_Work instruction_
Go through the entries below and write each one out exactly.

======== Data provided

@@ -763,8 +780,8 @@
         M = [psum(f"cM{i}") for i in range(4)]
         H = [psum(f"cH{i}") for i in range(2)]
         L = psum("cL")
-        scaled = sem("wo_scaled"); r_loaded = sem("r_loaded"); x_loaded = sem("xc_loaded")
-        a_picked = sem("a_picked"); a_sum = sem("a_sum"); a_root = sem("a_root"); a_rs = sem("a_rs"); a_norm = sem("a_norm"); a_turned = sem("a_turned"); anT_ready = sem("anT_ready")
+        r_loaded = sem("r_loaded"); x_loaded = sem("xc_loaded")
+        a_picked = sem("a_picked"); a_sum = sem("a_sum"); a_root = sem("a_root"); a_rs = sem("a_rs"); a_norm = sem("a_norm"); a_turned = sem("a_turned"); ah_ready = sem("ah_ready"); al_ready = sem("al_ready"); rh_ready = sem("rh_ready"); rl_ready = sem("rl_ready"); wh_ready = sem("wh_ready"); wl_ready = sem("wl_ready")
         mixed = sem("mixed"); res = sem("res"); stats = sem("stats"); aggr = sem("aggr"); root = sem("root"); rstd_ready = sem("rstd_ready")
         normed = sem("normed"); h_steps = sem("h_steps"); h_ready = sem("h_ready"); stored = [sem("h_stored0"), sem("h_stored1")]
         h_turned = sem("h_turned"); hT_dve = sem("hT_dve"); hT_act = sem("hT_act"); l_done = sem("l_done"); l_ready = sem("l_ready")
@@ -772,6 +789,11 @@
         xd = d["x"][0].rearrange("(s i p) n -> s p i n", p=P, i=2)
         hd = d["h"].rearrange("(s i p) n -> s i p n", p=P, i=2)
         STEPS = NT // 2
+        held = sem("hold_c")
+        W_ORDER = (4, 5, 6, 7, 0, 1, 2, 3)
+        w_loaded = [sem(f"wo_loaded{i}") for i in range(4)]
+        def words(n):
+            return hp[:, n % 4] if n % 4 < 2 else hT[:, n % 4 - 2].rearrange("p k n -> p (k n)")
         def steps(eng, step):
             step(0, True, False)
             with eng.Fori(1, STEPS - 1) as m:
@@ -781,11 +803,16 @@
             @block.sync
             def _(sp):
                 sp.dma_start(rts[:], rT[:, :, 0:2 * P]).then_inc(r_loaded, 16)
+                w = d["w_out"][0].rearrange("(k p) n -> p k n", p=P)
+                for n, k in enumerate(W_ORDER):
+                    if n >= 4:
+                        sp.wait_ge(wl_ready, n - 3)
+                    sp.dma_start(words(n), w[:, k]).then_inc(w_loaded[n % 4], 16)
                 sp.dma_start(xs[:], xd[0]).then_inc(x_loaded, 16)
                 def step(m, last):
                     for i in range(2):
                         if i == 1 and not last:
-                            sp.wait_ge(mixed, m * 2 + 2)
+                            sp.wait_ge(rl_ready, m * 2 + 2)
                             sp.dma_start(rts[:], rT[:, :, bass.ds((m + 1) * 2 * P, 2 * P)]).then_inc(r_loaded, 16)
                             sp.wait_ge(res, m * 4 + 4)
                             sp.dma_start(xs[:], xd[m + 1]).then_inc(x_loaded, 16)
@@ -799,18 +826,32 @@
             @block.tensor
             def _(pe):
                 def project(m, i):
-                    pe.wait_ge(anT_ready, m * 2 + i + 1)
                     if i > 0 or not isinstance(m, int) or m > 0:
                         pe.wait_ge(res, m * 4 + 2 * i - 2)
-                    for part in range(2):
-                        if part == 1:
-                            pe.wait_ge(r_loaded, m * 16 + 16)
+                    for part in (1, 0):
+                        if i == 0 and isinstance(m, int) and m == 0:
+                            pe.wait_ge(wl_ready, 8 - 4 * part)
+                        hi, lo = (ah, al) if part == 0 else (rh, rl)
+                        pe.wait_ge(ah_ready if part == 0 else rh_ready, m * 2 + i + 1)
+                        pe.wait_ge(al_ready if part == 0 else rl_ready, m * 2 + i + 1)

================

_Response_
@@ -763,8 +780,8 @@
         M = [psum(f"cM{i}") for i in range(4)]
         H = [psum(f"cH{i}") for i in range(2)]
         L = psum("cL")
-        scaled = sem("wo_scaled"); r_loaded = sem("r_loaded"); x_loaded = sem("xc_loaded")
-        a_picked = sem("a_picked"); a_sum = sem("a_sum"); a_root = sem("a_root"); a_rs = sem("a_rs"); a_norm = sem("a_norm"); a_turned = sem("a_turned"); anT_ready = sem("anT_ready")
+        r_loaded = sem("r_loaded"); x_loaded = sem("xc_loaded")
+        a_picked = sem("a_picked"); a_sum = sem("a_sum"); a_root = sem("a_root"); a_rs = sem("a_rs"); a_norm = sem("a_norm"); a_turned = sem("a_turned"); ah_ready = sem("ah_ready"); al_ready = sem("al_ready"); rh_ready = sem("rh_ready"); rl_ready = sem("rl_ready"); wh_ready = sem("wh_ready"); wl_ready = sem("wl_ready")
         mixed = sem("mixed"); res = sem("res"); stats = sem("stats"); aggr = sem("aggr"); root = sem("root"); rstd_ready = sem("rstd_ready")
         normed = sem("normed"); h_steps = sem("h_steps"); h_ready = sem("h_ready"); stored = [sem("h_stored0"), sem("h_stored1")]
         h_turned = sem("h_turned"); hT_dve = sem("hT_dve"); hT_act = sem("hT_act"); l_done = sem("l_done"); l_ready = sem("l_ready")
@@ -772,6 +789,11 @@
         xd = d["x"][0].rearrange("(s i p) n -> s p i n", p=P, i=2)
         hd = d["h"].rearrange("(s i p) n -> s i p n", p=P, i=2)
         STEPS = NT // 2
+        held = sem("hold_c")
+        W_ORDER = (4, 5, 6, 7, 0, 1, 2, 3)
+        w_loaded = [sem(f"wo_loaded{i}") for i in range(4)]
+        def words(n):
+            return hp[:, n % 4] if n % 4 < 2 else hT[:, n % 4 - 2].rearrange("p k n -> p (k n)")
         def steps(eng, step):
             step(0, True, False)
             with eng.Fori(1, STEPS - 1) as m:
@@ -781,11 +803,16 @@
             @block.sync
             def _(sp):
                 sp.dma_start(rts[:], rT[:, :, 0:2 * P]).then_inc(r_loaded, 16)
+                w = d["w_out"][0].rearrange("(k p) n -> p k n", p=P)
+                for n, k in enumerate(W_ORDER):
+                    if n >= 4:
+                        sp.wait_ge(wl_ready, n - 3)
+                    sp.dma_start(words(n), w[:, k]).then_inc(w_loaded[n % 4], 16)
                 sp.dma_start(xs[:], xd[0]).then_inc(x_loaded, 16)
                 def step(m, last):
                     for i in range(2):
                         if i == 1 and not last:
-                            sp.wait_ge(mixed, m * 2 + 2)
+                            sp.wait_ge(rl_ready, m * 2 + 2)
                             sp.dma_start(rts[:], rT[:, :, bass.ds((m + 1) * 2 * P, 2 * P)]).then_inc(r_loaded, 16)
                             sp.wait_ge(res, m * 4 + 4)
                             sp.dma_start(xs[:], xd[m + 1]).then_inc(x_loaded, 16)
@@ -799,18 +826,32 @@
             @block.tensor
             def _(pe):
                 def project(m, i):
-                    pe.wait_ge(anT_ready, m * 2 + i + 1)
                     if i > 0 or not isinstance(m, int) or m > 0:
                         pe.wait_ge(res, m * 4 + 2 * i - 2)
-                    for part in range(2):
-                        if part == 1:
-                            pe.wait_ge(r_loaded, m * 16 + 16)
+                    for part in (1, 0):
+                        if i == 0 and isinstance(m, int) and m == 0:
+                            pe.wait_ge(wl_ready, 8 - 4 * part)
+                        hi, lo = (ah, al) if part == 0 else (rh, rl)
+                        pe.wait_ge(ah_ready if part == 0 else rh_ready, m * 2 + i + 1)
+                        pe.wait_ge(al_ready if part == 0 else rl_ready, m * 2 + i + 1)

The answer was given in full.